YOUR GOAL -
All lines with the word "serves" must be pulled from the entries below.

[Opening AVAILABLE RECORDS section]

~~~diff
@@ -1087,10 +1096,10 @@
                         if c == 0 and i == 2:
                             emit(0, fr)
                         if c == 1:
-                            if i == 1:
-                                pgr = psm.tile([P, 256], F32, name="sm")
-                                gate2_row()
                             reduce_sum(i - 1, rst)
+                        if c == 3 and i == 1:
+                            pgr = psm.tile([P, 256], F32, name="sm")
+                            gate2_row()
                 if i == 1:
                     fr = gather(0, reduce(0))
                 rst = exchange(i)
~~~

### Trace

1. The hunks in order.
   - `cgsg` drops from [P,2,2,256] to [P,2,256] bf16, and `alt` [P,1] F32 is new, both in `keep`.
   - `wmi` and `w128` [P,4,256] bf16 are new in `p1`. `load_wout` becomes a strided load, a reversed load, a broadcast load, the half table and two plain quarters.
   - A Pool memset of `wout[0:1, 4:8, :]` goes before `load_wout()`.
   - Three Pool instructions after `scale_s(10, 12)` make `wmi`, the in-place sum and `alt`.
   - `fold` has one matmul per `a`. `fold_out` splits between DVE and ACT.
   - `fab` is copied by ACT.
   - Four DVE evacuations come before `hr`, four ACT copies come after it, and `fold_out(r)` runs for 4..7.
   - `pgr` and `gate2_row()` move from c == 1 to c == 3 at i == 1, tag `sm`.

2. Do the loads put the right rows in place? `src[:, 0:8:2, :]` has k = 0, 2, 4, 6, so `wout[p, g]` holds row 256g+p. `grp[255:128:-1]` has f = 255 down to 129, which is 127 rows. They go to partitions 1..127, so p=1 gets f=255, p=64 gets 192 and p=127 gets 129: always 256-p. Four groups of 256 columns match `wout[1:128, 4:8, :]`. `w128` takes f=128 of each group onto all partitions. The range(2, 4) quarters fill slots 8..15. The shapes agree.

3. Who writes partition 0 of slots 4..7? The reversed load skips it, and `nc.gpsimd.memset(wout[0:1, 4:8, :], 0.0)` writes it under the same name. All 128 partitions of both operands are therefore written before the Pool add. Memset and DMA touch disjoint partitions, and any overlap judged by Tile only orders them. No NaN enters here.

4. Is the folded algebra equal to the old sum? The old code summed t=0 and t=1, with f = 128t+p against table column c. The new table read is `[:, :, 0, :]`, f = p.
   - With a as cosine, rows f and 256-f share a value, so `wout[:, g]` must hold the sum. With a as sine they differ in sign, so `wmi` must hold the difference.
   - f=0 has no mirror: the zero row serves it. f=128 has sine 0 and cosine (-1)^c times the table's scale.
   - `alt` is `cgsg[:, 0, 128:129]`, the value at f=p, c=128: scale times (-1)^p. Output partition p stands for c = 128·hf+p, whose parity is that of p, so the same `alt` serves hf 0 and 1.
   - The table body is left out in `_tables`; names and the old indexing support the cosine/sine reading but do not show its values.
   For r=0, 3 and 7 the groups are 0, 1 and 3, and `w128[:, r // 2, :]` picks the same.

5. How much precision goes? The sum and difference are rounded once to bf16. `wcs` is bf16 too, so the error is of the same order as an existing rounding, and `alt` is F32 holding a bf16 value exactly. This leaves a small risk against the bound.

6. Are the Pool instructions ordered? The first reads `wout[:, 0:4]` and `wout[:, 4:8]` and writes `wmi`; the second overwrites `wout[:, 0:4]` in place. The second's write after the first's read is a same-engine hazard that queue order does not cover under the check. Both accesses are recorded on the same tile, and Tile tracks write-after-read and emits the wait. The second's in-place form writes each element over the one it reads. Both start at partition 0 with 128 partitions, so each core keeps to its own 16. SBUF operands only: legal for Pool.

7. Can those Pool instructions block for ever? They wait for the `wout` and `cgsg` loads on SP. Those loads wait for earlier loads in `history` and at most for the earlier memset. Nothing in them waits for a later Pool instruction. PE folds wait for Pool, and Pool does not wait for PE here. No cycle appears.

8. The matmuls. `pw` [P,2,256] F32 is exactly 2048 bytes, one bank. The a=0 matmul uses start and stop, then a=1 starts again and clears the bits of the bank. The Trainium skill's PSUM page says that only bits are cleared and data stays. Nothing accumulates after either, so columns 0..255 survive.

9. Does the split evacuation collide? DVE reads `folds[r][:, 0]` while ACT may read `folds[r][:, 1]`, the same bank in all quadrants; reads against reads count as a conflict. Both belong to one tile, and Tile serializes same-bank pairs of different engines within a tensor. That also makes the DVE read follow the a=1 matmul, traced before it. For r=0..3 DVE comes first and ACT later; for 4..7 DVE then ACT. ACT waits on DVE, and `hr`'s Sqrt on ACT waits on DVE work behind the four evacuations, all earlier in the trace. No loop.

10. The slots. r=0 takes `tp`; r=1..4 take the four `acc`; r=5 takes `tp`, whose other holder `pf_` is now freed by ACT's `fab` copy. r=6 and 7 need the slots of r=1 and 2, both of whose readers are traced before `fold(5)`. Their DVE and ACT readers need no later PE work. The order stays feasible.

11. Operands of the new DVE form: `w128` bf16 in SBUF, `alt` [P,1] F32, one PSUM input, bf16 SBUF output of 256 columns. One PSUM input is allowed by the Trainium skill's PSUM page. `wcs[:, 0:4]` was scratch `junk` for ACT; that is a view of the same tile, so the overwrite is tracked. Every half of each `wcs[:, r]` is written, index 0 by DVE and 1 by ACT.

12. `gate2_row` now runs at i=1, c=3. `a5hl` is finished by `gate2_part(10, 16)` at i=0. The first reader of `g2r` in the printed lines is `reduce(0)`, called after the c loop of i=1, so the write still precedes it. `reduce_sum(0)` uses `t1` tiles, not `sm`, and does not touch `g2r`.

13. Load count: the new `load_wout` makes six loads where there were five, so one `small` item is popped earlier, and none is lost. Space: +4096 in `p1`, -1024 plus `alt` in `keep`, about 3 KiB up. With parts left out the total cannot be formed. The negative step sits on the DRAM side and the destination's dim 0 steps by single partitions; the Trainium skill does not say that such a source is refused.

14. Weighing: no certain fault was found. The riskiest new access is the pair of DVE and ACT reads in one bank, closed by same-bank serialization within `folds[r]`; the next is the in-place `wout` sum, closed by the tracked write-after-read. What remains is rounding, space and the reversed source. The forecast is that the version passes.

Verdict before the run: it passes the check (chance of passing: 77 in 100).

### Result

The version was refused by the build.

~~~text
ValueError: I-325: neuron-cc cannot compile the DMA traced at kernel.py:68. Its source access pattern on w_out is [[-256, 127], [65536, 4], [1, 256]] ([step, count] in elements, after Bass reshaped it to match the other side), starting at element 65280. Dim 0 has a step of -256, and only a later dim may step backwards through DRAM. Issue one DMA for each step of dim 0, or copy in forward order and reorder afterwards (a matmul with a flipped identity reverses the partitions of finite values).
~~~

[Closing AVAILABLE RECORDS section]

WRITTEN SOLUTION -
   - f=0 has no mirror: the zero row serves it. f=128 has sine 0 and cosine (-1)^c times the table's scale.
   - `alt` is `cgsg[:, 0, 128:129]`, the value at f=p, c=128: scale times (-1)^p. Output partition p stands for c = 128·hf+p, whose parity is that of p, so the same `alt` serves hf 0 and 1.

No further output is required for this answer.